_Data for processing:_
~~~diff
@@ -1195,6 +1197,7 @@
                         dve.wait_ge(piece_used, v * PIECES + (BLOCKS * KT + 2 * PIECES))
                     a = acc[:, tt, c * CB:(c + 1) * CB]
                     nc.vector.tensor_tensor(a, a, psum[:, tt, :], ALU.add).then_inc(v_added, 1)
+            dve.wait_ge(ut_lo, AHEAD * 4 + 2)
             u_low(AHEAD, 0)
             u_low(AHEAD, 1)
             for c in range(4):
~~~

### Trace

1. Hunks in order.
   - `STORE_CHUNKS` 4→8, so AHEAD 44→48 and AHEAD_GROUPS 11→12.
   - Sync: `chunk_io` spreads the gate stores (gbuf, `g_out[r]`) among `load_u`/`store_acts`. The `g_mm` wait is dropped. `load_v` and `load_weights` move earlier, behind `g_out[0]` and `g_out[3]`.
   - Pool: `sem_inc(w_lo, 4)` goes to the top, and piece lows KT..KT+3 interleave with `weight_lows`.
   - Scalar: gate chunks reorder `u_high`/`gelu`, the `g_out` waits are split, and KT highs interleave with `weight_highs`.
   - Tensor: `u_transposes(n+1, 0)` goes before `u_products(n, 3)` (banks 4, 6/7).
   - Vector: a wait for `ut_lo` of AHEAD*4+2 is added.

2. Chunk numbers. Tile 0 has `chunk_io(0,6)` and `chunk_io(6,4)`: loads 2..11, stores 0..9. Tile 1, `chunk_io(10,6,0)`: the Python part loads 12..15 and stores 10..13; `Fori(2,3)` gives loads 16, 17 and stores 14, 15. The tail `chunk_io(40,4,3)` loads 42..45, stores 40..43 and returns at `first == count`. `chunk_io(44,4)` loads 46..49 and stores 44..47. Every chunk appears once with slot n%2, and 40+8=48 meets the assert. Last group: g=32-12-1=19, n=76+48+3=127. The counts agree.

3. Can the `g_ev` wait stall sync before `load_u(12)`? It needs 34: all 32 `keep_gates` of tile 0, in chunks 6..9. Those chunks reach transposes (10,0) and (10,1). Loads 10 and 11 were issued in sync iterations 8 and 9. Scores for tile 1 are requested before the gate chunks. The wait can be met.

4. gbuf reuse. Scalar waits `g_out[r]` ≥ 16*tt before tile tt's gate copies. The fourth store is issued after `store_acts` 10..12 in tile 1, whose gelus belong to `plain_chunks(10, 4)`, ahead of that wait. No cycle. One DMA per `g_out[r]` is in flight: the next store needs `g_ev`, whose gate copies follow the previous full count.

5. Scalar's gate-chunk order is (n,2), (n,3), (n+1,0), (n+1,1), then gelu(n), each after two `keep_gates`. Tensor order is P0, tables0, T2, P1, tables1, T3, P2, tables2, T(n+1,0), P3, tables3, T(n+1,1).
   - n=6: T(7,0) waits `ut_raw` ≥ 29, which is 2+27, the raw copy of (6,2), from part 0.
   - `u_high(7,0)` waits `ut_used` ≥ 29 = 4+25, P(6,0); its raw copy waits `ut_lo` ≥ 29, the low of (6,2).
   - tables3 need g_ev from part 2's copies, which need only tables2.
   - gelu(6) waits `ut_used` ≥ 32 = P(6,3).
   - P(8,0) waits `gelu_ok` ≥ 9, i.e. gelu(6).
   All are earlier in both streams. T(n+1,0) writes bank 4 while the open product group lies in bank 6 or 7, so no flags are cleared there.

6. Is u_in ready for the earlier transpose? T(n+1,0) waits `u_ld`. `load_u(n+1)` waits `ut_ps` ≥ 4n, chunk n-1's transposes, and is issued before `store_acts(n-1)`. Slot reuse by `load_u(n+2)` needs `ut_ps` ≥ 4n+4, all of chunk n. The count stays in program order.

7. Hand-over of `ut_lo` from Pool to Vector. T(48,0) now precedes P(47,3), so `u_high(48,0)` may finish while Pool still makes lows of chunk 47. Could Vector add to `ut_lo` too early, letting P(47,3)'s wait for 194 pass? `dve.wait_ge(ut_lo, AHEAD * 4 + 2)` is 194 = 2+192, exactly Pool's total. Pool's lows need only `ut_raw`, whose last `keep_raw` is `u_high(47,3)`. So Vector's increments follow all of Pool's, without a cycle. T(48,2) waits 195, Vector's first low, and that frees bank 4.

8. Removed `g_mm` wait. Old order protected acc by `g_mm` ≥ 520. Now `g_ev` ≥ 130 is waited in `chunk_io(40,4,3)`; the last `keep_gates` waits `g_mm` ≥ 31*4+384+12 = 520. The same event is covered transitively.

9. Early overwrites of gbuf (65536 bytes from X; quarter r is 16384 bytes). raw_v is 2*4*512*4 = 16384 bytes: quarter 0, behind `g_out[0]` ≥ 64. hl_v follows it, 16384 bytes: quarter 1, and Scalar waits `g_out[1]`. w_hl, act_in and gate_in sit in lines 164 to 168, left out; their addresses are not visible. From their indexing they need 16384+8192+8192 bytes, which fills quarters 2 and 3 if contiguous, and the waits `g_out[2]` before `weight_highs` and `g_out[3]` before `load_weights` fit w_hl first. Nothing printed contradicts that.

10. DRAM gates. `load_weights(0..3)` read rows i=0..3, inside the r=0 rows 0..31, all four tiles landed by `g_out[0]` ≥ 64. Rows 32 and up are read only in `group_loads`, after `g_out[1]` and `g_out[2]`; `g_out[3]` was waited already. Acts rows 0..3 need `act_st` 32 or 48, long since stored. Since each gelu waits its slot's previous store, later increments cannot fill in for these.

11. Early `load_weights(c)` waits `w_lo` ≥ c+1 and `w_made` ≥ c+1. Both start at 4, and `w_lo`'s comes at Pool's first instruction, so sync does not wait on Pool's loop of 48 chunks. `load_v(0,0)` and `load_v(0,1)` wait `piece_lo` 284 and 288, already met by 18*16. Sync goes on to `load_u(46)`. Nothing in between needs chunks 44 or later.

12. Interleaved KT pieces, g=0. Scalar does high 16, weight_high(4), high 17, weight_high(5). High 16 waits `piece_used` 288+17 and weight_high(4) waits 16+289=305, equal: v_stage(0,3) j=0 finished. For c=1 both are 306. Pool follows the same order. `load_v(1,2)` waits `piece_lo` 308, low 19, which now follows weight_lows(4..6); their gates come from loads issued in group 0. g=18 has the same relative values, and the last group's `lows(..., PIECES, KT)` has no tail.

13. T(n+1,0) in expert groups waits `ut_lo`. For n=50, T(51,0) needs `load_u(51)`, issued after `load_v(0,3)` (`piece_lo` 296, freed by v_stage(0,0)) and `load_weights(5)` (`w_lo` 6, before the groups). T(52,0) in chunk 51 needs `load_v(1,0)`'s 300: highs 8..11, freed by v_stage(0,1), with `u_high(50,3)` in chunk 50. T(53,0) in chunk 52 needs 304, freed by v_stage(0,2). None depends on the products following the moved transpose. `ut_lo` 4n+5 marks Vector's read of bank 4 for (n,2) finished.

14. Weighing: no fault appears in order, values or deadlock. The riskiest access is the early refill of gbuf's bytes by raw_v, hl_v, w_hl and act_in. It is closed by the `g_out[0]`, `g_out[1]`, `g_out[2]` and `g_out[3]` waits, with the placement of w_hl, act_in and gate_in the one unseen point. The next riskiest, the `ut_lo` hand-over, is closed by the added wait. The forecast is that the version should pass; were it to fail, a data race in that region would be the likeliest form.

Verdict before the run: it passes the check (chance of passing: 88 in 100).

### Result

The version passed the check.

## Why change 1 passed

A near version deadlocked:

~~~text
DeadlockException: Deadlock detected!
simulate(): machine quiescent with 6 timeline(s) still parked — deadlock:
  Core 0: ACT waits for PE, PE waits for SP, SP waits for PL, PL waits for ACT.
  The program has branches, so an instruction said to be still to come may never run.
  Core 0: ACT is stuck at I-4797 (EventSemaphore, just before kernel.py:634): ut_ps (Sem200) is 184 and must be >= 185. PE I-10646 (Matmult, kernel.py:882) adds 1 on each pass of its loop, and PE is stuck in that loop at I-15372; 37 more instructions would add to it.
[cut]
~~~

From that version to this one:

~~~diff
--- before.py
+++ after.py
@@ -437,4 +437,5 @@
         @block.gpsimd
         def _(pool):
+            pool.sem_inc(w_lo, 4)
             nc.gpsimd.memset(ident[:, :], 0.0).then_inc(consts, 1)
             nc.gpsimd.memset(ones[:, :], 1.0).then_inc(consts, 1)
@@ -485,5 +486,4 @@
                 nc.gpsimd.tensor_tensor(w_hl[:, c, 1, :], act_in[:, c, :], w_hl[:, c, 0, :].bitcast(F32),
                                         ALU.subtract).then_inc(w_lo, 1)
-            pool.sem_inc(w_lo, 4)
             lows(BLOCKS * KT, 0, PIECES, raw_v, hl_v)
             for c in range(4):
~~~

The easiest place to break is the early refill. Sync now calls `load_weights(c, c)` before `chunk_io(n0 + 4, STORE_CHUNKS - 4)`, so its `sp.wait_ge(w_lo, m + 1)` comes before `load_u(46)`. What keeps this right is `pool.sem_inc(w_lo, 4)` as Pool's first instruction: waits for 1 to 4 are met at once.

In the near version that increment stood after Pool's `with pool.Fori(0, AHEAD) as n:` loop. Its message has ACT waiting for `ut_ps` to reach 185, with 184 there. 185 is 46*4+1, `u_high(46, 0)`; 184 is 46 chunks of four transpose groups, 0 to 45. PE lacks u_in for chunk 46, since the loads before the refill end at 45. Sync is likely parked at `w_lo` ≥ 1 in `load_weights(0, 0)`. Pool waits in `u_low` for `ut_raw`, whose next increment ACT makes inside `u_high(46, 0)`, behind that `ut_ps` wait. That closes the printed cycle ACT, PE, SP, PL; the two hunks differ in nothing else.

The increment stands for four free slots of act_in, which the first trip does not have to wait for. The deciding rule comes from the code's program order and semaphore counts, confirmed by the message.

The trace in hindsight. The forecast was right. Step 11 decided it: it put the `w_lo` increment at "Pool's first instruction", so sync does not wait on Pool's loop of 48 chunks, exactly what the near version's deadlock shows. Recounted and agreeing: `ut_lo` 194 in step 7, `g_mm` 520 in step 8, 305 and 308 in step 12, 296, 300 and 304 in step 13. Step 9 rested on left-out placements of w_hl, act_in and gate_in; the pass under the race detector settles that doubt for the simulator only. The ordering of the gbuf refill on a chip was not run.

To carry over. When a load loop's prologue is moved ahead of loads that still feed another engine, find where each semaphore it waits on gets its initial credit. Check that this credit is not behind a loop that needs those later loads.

_Task prompt:_ If a line in the material above contains "reuse", show that line.

_Answer space:_
4. gbuf reuse. Scalar waits `g_out[r]` ≥ 16*tt before tile tt's gate copies. The fourth store is issued after `store_acts` 10..12 in tile 1, whose gelus belong to `plain_chunks(10, 4)`, ahead of that wait. No cycle. One DMA per `g_out[r]` is in flight: the next store needs `g_ev`, whose gate copies follow the previous full count.
6. Is u_in ready for the earlier transpose? T(n+1,0) waits `u_ld`. `load_u(n+1)` waits `ut_ps` ≥ 4n, chunk n-1's transposes, and is issued before `store_acts(n-1)`. Slot reuse by `load_u(n+2)` needs `ut_ps` ≥ 4n+4, all of chunk n. The count stays in program order.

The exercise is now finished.